- _WORK TASK_: Show every line of the material that follows in which the word "return" occurs.

━━━━━ INPUT RECORDS

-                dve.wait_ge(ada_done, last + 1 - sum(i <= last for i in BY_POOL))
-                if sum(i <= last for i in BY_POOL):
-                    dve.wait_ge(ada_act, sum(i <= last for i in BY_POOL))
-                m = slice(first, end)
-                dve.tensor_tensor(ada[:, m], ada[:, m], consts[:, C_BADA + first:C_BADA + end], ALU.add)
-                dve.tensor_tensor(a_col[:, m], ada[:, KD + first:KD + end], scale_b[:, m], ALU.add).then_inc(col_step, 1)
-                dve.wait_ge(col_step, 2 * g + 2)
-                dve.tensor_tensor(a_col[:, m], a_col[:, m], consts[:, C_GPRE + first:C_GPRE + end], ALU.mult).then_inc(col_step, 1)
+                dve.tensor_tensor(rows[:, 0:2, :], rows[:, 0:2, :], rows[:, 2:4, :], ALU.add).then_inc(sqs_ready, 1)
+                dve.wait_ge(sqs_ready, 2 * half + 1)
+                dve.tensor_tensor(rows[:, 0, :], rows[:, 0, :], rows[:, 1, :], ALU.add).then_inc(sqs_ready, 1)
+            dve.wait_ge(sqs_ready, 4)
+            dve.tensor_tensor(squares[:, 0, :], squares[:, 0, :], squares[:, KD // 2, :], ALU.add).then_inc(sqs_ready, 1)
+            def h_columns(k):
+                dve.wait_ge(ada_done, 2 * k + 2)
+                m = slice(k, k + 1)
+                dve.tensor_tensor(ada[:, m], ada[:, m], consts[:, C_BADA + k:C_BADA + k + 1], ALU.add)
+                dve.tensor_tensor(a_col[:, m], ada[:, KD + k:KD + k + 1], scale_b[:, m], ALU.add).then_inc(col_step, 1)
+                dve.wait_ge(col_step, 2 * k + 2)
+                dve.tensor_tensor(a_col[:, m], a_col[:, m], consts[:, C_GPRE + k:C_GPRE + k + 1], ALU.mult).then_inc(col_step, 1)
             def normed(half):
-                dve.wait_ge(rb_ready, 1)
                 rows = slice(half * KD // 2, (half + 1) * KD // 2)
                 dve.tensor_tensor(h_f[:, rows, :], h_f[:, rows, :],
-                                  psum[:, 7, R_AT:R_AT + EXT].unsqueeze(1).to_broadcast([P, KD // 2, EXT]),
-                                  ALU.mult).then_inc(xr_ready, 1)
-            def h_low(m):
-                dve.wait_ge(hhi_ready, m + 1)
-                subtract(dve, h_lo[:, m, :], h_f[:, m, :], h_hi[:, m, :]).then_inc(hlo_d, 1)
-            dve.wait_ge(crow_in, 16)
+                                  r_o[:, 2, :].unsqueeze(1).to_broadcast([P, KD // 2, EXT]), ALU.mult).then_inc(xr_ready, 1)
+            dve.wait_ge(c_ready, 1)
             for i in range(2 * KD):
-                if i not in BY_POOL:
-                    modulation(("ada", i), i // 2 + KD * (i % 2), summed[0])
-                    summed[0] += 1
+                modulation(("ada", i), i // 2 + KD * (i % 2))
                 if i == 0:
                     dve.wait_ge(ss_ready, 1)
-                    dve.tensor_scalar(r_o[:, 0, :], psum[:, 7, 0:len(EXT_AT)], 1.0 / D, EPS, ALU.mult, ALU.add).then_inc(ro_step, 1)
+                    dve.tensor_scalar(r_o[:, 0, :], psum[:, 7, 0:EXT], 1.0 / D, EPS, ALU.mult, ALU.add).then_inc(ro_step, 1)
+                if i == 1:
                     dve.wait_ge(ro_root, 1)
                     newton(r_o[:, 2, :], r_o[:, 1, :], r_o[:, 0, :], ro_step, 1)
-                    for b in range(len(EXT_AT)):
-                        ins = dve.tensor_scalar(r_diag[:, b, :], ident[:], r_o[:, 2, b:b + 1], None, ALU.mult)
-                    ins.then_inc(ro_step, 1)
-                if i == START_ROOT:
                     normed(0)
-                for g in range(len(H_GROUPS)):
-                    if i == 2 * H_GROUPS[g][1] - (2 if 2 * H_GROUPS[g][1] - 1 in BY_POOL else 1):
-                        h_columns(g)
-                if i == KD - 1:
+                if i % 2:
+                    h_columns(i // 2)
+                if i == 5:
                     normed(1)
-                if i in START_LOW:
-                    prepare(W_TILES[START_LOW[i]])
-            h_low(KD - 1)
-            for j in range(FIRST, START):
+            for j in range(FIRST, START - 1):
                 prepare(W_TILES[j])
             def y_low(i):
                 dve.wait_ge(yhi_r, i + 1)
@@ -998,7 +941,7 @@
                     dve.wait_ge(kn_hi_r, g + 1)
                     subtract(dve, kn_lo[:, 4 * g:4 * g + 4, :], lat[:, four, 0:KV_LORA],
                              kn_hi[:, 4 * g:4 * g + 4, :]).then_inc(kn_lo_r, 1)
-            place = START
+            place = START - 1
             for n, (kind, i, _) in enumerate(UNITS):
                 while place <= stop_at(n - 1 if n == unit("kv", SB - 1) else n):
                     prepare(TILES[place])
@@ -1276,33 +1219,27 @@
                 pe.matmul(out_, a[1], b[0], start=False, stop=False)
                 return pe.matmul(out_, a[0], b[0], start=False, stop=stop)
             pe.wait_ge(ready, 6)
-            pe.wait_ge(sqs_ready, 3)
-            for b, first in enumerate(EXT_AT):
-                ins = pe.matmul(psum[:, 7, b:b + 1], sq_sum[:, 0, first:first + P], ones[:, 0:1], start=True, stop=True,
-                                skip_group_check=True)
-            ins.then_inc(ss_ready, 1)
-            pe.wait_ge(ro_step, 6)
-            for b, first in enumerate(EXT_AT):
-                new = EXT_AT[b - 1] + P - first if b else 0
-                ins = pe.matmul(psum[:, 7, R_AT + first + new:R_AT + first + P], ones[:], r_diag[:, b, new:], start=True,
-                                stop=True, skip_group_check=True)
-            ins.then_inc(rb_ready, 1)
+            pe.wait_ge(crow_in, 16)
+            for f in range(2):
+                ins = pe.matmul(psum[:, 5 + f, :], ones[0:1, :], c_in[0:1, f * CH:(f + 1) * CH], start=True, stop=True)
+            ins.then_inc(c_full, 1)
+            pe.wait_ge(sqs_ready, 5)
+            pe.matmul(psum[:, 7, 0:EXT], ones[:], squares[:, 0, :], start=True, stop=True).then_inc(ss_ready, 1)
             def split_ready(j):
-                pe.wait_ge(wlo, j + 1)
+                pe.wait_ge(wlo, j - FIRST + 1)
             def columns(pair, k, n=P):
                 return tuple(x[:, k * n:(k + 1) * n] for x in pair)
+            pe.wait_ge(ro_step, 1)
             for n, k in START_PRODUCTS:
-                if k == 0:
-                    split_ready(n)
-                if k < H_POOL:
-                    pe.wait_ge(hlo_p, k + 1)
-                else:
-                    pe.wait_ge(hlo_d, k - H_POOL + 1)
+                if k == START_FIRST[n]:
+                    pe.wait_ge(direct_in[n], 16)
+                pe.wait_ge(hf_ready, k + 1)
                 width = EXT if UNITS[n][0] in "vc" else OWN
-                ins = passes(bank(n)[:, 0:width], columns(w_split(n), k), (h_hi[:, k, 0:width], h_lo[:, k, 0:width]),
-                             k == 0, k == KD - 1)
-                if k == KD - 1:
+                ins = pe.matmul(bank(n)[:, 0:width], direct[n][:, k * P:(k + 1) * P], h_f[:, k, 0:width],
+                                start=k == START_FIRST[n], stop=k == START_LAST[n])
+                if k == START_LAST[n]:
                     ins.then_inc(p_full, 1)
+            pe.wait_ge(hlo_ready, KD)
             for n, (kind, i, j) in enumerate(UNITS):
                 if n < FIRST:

━━━━━━━━━━

- _OUTPUT FOR THIS TASK_:
                 return pe.matmul(out_, a[0], b[0], start=False, stop=stop)
                 return tuple(x[:, k * n:(k + 1) * n] for x in pair)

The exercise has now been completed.